WHAT TO DO:
Among the entries that follow, find every line with the word "reading" and list it.

== Segment start ==

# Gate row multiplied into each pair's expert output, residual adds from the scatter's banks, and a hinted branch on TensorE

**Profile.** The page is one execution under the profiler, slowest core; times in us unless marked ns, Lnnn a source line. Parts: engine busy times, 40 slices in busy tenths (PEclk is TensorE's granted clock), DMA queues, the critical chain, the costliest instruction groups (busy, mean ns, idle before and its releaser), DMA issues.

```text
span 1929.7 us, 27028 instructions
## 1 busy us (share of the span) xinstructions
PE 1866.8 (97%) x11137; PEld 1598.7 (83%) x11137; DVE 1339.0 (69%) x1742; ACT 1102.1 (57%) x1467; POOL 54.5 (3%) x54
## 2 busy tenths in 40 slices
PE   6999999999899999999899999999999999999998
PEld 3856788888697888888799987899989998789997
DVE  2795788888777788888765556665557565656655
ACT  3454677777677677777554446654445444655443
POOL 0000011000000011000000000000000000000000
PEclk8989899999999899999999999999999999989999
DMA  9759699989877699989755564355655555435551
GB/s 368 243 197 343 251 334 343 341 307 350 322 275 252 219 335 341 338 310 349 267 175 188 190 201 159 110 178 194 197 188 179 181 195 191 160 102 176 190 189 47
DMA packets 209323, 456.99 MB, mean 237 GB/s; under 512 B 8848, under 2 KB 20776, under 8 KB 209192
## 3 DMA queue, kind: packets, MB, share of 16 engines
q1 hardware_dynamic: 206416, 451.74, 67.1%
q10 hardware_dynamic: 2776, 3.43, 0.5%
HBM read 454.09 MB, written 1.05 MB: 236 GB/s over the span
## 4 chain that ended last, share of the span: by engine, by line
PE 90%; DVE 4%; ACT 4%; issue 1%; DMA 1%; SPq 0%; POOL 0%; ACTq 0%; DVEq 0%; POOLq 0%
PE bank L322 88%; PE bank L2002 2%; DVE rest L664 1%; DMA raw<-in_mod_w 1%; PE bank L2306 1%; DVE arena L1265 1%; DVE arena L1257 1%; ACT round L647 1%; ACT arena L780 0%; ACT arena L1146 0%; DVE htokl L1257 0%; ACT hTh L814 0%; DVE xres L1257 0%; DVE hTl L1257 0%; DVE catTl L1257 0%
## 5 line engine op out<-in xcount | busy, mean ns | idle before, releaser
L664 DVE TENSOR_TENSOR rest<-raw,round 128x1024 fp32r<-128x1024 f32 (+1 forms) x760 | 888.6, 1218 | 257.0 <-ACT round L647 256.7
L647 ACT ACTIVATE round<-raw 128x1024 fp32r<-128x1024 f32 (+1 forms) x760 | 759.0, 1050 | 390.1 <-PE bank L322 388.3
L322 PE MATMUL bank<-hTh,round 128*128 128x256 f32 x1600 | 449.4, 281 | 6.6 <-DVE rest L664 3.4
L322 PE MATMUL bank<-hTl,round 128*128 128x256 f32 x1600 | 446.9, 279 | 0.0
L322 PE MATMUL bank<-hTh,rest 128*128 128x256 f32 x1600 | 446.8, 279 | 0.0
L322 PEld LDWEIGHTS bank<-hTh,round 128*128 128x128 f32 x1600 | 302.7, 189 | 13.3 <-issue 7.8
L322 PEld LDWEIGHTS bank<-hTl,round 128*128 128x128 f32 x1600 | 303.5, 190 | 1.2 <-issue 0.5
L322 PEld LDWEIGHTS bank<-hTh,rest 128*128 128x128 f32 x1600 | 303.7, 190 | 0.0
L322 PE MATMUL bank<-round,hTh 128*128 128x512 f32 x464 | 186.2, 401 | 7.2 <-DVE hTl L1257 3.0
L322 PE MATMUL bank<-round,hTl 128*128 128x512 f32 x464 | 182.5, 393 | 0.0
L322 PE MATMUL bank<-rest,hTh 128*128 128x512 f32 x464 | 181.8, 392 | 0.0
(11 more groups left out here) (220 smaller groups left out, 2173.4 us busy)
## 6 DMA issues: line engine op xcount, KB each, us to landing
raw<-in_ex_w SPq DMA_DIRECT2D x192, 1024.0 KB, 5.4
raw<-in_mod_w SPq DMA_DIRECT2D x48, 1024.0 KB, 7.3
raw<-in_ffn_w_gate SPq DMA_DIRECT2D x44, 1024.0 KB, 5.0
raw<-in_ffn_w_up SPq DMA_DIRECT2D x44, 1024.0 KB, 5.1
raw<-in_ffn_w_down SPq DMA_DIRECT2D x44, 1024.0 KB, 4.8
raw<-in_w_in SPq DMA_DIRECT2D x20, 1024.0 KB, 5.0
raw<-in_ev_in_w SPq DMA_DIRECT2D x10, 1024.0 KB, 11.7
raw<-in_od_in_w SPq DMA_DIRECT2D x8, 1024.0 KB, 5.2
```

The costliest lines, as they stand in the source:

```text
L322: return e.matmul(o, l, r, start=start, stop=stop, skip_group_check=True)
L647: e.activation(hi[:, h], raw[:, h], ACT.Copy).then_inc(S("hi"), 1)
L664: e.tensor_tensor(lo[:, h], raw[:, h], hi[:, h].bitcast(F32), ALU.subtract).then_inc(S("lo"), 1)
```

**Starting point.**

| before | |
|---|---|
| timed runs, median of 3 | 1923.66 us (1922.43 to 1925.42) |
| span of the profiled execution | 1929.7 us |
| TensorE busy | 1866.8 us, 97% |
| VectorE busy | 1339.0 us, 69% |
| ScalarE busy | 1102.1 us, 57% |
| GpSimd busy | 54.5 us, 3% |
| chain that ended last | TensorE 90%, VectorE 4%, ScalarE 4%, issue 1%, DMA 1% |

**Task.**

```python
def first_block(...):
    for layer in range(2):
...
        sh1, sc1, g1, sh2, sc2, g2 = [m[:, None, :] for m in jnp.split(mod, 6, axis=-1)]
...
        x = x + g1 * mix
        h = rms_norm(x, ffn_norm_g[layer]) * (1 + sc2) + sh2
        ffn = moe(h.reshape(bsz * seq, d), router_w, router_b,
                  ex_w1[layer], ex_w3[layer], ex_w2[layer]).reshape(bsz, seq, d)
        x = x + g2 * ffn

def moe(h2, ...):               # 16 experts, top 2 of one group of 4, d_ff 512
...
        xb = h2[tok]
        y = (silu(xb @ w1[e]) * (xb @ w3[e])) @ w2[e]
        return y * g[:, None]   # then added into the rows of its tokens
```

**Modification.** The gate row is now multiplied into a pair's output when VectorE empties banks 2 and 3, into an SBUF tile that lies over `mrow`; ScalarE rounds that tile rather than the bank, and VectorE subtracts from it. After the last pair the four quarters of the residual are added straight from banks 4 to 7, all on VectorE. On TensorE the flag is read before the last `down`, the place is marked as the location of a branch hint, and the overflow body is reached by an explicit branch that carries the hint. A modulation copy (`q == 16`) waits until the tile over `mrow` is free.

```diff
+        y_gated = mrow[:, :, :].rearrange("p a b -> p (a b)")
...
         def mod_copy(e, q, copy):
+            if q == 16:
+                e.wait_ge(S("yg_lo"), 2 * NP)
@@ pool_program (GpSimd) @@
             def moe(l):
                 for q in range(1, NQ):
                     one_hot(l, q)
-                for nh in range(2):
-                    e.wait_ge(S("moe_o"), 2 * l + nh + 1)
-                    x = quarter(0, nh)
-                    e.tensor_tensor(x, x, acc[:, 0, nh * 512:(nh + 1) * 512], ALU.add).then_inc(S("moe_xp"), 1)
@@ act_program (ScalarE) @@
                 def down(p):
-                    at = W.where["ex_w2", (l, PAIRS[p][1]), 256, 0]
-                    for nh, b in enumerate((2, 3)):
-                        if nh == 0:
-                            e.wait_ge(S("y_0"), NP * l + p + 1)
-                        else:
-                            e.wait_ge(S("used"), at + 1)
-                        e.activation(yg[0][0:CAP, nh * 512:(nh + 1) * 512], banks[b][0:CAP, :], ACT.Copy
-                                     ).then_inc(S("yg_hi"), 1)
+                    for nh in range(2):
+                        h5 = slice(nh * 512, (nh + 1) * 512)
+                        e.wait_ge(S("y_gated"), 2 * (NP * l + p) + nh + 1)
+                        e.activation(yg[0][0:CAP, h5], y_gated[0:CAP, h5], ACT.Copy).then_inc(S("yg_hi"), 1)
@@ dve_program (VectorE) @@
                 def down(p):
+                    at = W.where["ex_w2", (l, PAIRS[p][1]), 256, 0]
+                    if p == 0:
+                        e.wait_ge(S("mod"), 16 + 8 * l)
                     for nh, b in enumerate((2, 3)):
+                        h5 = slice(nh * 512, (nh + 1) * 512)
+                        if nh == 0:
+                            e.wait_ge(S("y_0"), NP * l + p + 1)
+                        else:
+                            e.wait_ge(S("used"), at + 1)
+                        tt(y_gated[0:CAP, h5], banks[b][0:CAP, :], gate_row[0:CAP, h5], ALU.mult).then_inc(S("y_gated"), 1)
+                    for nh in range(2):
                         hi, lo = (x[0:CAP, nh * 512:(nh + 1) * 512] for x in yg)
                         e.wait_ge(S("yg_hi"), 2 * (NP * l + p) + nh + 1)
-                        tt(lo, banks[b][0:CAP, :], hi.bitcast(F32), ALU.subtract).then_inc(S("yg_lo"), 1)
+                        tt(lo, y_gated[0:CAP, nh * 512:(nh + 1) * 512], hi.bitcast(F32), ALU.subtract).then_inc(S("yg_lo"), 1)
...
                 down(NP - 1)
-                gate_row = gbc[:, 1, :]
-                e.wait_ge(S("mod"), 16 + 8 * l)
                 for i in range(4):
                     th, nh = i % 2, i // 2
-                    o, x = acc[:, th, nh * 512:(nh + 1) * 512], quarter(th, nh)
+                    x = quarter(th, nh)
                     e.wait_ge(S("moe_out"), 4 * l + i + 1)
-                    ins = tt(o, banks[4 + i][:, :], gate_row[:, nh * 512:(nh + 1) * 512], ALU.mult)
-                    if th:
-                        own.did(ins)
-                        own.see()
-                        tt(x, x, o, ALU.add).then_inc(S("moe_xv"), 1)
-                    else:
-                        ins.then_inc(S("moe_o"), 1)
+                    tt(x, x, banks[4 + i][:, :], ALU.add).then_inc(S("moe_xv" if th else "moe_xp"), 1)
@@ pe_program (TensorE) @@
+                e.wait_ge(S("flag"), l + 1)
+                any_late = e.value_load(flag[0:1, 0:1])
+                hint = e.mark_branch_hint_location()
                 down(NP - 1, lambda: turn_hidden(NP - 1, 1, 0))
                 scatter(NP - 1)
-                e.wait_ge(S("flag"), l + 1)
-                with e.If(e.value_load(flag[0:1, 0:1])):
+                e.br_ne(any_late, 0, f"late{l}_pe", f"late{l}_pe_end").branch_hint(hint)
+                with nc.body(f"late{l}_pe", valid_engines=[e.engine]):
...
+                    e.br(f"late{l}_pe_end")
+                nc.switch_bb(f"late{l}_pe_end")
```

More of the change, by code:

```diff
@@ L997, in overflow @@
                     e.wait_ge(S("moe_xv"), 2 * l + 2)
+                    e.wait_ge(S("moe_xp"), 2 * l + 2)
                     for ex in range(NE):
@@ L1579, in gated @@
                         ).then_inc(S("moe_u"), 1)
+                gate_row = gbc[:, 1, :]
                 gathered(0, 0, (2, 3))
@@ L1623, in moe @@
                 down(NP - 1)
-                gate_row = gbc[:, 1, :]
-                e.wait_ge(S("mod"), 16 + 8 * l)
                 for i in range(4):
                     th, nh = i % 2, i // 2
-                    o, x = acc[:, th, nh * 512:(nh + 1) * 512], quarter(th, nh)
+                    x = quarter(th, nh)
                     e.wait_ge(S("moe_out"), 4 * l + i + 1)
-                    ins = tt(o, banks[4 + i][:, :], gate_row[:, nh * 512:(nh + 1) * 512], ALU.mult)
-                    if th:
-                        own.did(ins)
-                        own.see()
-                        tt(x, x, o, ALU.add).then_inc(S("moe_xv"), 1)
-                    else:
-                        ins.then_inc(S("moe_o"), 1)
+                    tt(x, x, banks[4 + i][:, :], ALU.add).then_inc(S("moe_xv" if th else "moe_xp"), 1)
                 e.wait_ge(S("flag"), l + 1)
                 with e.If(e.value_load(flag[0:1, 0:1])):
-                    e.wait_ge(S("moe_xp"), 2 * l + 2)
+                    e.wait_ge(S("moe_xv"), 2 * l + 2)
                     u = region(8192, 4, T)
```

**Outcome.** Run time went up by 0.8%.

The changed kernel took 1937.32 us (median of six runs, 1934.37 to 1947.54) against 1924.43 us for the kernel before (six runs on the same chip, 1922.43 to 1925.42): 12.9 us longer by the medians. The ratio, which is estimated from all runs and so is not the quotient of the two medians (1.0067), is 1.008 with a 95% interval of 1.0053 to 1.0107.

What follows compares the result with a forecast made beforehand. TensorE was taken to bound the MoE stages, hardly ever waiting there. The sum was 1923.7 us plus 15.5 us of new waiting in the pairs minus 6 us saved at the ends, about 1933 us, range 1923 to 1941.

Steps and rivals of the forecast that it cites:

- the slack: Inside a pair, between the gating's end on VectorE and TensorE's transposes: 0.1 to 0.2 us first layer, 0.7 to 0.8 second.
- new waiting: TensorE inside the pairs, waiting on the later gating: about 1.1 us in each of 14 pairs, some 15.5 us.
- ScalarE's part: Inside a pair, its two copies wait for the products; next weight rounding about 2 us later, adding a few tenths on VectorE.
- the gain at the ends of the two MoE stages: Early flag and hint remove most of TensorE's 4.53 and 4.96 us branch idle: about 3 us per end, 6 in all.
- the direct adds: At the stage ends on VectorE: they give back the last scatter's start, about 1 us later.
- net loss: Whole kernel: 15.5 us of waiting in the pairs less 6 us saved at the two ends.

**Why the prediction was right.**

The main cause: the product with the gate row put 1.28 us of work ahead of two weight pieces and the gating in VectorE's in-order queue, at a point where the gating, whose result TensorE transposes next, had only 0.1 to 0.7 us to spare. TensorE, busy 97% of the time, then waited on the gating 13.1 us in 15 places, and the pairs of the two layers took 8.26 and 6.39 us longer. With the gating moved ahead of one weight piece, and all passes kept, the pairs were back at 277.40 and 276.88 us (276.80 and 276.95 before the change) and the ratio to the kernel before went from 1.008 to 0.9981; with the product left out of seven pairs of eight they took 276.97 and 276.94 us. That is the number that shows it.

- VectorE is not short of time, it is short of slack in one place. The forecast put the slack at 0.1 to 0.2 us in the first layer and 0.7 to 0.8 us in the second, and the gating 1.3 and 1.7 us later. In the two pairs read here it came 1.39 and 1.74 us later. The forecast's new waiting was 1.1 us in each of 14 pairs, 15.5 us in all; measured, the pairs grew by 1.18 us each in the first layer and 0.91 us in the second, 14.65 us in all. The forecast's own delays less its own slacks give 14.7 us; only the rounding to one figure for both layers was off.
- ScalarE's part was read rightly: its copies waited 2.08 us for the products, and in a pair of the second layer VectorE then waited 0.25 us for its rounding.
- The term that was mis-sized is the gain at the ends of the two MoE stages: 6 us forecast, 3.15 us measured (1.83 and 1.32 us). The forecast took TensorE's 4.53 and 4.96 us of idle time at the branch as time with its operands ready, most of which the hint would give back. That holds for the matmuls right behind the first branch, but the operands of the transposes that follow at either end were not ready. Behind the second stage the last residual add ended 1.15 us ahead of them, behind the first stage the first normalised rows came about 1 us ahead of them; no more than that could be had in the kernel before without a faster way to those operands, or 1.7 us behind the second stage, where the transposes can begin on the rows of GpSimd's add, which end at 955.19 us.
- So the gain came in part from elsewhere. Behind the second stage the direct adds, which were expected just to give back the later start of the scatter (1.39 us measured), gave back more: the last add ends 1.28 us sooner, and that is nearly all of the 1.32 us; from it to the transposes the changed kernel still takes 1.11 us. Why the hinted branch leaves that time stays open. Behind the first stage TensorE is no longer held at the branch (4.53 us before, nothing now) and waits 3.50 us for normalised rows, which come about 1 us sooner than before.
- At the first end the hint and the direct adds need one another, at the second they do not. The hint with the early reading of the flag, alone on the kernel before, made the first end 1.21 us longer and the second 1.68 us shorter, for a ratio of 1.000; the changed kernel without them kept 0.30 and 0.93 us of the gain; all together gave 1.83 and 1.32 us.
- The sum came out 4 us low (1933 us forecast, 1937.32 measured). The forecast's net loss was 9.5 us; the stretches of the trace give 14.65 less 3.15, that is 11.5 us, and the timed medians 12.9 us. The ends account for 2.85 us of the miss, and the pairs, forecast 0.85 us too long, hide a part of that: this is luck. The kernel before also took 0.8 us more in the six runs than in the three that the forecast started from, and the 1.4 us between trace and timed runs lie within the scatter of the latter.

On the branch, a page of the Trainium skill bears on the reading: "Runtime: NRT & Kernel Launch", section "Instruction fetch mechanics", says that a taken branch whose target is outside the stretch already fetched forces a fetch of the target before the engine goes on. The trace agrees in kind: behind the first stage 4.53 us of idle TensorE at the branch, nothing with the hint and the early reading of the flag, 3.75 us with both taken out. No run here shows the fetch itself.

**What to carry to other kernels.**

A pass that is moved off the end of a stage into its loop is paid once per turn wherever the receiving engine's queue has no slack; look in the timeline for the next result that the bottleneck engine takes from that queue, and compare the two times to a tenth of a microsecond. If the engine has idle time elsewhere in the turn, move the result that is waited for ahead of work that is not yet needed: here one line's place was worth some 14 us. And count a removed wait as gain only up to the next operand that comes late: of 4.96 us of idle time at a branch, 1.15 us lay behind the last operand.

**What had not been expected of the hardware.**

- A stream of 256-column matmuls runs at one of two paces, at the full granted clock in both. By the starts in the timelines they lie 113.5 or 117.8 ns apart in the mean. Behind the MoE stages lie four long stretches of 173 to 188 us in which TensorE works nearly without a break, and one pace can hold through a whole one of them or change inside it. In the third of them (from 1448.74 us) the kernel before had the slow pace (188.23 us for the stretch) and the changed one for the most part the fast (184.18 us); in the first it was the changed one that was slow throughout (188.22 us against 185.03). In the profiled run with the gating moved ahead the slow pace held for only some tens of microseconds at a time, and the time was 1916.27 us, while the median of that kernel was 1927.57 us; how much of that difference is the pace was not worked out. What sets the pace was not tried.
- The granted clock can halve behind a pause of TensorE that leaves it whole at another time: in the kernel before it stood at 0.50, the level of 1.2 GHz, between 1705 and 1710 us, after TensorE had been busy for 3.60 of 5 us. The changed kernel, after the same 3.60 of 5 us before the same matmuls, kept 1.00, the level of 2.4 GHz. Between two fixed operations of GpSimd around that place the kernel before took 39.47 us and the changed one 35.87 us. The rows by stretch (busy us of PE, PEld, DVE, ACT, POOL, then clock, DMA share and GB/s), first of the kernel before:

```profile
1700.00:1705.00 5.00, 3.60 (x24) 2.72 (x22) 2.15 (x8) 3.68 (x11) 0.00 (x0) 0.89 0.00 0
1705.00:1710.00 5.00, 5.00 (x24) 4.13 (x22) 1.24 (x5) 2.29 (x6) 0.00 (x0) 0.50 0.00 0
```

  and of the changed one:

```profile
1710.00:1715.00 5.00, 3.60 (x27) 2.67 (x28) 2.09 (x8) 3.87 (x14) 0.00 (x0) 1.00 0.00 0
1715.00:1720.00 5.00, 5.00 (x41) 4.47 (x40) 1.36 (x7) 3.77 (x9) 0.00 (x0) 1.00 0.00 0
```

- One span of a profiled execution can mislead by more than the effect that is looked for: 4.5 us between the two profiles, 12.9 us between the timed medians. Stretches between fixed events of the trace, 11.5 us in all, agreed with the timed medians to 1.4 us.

== Segment end ==

EXERCISE SOLUTION:
- At the first end the hint and the direct adds need one another, at the second they do not. The hint with the early reading of the flag, alone on the kernel before, made the first end 1.21 us longer and the second 1.68 us shorter, for a ratio of 1.000; the changed kernel without them kept 0.30 and 0.93 us of the gain; all together gave 1.83 and 1.32 us.
On the branch, a page of the Trainium skill bears on the reading: "Runtime: NRT & Kernel Launch", section "Instruction fetch mechanics", says that a taken branch whose target is outside the stretch already fetched forces a fetch of the target before the engine goes on. The trace agrees in kind: behind the first stage 4.53 us of idle TensorE at the branch, nothing with the hint and the early reading of the flag, 3.75 us with both taken out. No run here shows the fetch itself.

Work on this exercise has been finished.